(Data for this exercise):
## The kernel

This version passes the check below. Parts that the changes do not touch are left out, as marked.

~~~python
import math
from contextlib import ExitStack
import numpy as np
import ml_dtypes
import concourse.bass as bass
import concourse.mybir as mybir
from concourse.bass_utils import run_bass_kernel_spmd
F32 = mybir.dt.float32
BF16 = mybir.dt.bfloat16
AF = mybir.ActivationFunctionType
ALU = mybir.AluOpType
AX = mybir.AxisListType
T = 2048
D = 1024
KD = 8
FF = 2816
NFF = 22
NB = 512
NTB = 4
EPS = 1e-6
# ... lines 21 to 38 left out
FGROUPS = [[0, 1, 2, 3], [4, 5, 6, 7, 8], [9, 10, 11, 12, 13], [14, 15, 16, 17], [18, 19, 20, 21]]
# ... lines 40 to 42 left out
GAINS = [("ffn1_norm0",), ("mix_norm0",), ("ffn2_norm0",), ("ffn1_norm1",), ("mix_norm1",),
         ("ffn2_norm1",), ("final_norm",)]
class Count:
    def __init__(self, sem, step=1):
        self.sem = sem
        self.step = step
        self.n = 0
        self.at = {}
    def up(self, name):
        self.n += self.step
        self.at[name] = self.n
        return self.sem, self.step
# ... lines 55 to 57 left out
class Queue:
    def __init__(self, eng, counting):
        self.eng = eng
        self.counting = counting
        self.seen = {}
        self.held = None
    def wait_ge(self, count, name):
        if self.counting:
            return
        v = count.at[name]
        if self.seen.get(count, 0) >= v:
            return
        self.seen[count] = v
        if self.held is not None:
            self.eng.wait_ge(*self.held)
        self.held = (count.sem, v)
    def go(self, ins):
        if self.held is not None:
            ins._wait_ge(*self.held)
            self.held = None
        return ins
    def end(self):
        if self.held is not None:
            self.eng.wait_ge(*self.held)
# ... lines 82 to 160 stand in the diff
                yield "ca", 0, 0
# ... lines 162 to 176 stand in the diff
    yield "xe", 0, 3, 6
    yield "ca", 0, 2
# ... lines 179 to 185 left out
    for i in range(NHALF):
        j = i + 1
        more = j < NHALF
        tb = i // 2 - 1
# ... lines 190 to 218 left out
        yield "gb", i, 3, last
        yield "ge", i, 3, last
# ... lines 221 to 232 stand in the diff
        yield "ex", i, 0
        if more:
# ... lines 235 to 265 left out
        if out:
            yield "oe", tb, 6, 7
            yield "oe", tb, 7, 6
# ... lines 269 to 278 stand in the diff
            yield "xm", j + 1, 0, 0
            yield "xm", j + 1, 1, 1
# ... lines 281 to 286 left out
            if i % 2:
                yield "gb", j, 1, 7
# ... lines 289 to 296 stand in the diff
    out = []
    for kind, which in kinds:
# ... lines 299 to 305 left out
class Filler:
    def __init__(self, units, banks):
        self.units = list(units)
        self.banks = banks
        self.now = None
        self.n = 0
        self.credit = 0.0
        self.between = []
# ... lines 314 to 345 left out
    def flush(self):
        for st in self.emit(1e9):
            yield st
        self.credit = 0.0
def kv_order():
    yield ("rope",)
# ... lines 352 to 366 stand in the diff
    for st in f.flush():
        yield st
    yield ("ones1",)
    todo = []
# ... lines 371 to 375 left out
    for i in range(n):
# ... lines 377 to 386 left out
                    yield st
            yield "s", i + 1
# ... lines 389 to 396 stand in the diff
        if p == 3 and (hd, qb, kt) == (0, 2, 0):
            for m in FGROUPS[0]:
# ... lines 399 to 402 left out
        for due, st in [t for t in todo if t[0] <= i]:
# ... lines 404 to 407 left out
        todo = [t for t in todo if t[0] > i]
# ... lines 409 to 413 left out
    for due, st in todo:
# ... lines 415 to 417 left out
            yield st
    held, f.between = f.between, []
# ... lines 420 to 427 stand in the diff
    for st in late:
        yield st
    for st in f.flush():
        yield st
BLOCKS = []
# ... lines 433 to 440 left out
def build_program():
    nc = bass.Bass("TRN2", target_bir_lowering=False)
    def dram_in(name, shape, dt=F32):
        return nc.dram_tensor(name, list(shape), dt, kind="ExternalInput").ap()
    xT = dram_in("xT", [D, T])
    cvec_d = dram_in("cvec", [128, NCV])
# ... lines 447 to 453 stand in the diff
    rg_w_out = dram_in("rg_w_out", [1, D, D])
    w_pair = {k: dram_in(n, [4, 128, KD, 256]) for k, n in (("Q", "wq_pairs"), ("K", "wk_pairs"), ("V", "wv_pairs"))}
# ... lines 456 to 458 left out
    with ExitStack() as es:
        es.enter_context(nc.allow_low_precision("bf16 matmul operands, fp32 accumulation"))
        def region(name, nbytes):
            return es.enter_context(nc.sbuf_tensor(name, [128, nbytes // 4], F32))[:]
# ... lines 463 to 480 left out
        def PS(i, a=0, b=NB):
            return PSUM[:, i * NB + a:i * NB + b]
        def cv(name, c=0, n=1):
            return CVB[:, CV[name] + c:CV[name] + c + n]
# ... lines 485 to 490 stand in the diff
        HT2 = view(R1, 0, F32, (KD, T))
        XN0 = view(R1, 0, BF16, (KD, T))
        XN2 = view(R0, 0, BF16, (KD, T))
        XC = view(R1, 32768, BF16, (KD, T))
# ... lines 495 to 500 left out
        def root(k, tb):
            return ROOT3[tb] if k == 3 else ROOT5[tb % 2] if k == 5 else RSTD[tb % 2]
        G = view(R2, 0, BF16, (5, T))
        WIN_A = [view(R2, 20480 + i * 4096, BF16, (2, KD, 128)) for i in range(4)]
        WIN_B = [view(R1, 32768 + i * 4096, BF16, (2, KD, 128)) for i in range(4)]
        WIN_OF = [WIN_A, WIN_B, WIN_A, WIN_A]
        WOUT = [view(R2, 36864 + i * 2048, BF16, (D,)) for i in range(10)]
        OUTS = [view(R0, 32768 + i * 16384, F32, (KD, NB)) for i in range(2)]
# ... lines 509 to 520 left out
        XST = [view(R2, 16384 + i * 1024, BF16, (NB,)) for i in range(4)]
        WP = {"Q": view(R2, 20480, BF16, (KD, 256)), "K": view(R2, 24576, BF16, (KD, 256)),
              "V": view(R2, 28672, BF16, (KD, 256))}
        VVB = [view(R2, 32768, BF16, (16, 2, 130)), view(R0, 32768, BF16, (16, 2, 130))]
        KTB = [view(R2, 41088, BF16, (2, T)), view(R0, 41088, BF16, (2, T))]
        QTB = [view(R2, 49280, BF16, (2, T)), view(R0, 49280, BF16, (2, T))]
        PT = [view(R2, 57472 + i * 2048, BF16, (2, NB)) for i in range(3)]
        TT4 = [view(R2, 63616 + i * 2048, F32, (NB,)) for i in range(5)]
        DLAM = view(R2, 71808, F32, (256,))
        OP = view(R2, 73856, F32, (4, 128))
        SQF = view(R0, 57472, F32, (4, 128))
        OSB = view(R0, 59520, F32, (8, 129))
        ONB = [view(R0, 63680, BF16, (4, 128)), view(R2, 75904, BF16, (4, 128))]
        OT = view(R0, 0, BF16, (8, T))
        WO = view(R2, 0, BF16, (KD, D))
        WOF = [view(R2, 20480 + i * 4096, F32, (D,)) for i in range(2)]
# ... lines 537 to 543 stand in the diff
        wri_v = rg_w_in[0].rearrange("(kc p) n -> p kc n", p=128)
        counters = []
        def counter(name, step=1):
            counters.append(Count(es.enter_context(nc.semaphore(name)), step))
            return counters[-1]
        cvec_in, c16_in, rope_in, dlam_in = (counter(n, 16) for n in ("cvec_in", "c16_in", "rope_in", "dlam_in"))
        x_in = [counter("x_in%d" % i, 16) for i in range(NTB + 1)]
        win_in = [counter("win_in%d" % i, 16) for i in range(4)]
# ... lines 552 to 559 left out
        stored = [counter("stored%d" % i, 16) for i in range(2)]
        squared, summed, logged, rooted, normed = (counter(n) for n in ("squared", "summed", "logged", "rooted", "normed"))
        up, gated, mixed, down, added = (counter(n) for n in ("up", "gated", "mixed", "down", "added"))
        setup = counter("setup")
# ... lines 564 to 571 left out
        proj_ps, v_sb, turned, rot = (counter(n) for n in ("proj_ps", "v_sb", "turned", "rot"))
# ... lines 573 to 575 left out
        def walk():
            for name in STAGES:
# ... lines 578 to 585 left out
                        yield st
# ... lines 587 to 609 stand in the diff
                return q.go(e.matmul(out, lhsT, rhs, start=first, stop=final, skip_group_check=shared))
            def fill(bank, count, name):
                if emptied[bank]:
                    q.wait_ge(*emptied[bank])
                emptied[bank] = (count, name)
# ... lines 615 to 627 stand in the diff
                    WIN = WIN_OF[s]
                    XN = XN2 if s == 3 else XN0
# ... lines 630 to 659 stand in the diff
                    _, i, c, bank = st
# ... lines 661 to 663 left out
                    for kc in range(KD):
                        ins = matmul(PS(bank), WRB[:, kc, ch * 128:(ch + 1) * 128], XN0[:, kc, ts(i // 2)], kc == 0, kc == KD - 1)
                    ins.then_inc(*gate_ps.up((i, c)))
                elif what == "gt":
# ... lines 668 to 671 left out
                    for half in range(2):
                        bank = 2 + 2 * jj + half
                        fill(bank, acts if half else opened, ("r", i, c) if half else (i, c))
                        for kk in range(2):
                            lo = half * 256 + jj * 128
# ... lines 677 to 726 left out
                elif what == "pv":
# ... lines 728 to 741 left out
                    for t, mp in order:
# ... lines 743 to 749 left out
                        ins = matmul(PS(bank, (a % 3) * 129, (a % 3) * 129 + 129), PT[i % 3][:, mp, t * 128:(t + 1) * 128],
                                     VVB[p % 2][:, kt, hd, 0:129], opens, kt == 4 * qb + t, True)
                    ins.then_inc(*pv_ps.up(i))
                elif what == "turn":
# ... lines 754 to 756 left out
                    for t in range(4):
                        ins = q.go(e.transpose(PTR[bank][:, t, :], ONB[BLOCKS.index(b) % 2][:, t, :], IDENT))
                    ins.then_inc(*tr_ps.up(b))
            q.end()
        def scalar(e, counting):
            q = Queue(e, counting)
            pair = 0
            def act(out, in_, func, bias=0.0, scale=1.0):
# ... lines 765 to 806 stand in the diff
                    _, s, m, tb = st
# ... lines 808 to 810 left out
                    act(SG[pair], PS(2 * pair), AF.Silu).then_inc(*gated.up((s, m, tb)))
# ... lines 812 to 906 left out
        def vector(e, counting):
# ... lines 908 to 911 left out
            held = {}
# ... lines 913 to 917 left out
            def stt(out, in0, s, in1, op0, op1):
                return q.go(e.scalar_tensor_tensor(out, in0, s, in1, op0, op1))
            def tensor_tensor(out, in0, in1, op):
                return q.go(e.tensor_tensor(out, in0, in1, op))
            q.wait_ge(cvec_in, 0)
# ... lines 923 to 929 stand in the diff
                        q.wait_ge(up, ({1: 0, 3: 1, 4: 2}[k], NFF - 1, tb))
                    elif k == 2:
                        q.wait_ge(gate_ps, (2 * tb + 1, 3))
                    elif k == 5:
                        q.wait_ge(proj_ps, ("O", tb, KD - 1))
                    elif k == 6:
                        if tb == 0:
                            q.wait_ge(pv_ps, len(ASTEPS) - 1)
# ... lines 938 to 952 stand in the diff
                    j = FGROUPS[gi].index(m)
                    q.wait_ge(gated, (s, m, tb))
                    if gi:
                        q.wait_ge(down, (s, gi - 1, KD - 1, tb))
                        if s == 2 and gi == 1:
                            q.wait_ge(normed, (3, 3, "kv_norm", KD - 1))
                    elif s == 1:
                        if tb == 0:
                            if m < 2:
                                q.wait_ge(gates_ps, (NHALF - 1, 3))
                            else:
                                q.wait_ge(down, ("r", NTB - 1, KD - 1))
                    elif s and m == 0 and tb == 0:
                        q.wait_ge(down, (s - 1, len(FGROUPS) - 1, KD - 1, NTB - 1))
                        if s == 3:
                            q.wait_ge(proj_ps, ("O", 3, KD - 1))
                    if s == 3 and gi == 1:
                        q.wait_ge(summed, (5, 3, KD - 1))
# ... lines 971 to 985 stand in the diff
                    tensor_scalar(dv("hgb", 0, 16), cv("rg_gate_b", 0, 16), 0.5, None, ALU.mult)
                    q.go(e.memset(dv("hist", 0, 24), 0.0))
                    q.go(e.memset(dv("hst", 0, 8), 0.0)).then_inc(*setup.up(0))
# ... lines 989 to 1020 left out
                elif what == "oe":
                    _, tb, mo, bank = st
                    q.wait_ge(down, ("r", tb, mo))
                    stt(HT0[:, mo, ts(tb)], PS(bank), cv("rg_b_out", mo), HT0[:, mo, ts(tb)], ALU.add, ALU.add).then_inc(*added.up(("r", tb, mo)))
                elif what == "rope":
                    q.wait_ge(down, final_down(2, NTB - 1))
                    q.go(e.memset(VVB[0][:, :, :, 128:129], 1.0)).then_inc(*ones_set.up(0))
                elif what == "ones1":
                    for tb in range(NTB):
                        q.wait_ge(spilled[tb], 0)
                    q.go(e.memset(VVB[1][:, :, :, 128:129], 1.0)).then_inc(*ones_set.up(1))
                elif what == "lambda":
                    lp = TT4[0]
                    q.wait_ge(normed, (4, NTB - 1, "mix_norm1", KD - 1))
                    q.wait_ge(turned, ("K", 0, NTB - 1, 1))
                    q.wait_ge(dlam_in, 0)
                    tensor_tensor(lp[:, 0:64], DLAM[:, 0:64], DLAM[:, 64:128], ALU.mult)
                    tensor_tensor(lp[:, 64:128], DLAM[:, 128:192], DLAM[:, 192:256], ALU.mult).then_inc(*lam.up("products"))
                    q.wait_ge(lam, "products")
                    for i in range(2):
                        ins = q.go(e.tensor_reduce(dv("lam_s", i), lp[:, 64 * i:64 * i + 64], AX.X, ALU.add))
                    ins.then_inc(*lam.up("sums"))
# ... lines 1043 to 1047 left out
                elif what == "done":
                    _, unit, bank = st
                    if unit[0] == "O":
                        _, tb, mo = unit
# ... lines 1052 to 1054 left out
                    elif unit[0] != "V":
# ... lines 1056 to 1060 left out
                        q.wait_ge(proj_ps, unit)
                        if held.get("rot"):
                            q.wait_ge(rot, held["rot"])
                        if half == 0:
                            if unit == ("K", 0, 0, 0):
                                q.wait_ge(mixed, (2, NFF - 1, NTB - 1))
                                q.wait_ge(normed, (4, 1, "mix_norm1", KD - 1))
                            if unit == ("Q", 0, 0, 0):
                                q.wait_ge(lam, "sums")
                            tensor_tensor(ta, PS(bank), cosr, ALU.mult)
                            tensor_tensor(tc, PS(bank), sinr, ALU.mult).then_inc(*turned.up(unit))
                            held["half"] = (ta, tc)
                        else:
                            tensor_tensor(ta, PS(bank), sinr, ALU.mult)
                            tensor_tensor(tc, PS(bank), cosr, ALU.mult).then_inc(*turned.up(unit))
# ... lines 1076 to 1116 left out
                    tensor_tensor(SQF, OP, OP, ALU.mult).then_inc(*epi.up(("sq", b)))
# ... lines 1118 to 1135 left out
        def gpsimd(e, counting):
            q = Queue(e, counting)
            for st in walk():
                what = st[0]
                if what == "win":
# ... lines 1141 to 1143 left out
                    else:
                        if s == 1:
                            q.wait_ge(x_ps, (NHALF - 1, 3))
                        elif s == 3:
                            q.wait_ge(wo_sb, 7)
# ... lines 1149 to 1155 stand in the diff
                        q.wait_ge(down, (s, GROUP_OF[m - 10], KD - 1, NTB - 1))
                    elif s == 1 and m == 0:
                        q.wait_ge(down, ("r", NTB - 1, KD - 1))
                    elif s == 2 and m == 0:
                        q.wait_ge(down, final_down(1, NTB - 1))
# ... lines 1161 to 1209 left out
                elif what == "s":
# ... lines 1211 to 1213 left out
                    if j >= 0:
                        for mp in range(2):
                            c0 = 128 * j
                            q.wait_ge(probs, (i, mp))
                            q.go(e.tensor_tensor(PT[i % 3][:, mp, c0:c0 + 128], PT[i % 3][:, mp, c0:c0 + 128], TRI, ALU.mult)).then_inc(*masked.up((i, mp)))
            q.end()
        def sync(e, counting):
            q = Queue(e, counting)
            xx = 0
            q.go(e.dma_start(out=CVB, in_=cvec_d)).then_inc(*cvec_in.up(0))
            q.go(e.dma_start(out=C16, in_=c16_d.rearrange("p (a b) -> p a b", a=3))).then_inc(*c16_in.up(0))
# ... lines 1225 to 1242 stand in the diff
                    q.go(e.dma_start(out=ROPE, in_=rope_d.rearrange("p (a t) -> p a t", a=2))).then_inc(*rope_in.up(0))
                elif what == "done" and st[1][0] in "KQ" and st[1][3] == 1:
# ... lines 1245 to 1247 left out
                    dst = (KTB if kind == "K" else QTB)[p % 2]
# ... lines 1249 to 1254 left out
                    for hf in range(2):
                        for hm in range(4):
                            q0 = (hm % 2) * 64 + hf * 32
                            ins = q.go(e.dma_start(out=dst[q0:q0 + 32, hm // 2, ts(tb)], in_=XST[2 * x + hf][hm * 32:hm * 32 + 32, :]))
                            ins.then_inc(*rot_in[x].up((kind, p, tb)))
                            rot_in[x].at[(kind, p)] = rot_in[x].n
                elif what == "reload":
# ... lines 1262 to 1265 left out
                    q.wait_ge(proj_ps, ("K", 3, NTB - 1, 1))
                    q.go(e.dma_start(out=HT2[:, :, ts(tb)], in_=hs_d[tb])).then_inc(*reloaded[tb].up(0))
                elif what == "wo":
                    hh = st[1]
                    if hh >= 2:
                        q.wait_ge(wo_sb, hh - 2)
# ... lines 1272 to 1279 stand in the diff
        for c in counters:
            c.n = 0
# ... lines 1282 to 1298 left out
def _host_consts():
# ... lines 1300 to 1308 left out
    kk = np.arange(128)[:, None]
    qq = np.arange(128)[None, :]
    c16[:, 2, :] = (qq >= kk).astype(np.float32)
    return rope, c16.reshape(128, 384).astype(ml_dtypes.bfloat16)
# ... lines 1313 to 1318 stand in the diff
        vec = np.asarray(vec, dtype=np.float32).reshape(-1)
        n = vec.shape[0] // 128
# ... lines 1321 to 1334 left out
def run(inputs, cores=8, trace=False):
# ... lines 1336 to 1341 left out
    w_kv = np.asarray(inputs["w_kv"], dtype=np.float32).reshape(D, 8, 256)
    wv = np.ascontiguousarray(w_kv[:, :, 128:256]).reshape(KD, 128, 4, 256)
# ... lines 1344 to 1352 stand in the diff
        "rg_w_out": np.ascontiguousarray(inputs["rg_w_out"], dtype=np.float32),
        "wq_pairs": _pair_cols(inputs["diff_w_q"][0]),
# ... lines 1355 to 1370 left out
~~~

(Problem to work on): The required output is every line above from the one with "q.wait_ge(pv_ps, len(ASTEPS) - 1)" down to the one with "q.wait_ge(down, (s, gi", restated word for word, ends included.

(Response to the exercise):
                            q.wait_ge(pv_ps, len(ASTEPS) - 1)
# ... lines 938 to 952 stand in the diff
                    j = FGROUPS[gi].index(m)
                    q.wait_ge(gated, (s, m, tb))
                    if gi:
                        q.wait_ge(down, (s, gi - 1, KD - 1, tb))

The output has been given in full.